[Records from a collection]

***

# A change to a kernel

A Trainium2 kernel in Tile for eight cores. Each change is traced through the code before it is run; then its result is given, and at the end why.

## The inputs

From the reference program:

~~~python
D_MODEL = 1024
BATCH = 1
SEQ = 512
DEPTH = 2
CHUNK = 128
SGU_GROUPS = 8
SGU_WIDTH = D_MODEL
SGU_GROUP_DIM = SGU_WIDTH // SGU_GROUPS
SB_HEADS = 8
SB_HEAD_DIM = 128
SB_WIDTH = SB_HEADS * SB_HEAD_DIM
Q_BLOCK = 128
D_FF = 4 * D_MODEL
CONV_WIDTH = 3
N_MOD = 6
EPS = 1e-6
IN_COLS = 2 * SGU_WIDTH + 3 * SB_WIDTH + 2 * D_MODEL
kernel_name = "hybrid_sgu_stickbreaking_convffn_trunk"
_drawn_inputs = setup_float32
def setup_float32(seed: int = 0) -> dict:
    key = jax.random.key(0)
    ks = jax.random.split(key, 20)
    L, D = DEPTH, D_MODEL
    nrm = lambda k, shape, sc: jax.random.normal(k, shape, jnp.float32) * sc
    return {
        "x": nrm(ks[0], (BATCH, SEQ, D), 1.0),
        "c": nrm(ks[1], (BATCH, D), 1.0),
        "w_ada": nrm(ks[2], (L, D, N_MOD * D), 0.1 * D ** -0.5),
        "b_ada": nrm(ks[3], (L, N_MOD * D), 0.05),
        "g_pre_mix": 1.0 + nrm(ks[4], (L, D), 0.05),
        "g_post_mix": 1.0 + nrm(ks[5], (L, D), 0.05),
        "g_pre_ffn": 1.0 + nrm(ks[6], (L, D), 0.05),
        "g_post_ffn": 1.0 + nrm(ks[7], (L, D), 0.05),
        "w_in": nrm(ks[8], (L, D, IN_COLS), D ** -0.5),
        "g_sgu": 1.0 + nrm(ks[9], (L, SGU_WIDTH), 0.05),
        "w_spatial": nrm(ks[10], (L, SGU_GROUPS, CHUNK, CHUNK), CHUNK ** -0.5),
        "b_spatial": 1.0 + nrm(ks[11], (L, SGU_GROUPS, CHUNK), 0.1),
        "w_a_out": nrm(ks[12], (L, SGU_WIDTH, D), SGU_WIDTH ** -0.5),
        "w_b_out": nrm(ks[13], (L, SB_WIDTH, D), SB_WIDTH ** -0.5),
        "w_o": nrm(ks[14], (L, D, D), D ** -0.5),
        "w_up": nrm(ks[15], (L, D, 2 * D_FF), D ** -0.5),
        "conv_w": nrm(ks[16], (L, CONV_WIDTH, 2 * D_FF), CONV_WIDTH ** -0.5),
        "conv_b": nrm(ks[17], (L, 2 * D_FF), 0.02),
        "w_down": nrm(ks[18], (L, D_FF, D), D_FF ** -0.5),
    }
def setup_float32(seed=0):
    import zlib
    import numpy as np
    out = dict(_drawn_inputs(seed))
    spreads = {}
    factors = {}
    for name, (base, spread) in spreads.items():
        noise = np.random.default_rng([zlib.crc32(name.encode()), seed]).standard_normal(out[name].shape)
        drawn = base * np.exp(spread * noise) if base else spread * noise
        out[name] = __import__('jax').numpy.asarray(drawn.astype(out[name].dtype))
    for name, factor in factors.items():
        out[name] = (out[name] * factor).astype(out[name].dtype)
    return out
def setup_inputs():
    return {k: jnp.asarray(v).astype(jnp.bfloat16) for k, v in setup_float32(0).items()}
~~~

***

TASK DIRECTIONS:
Every line above that includes the string "CHUNK" should be counted, and the answer should be that number only.

SOLUTION TO THIS PROBLEM:
3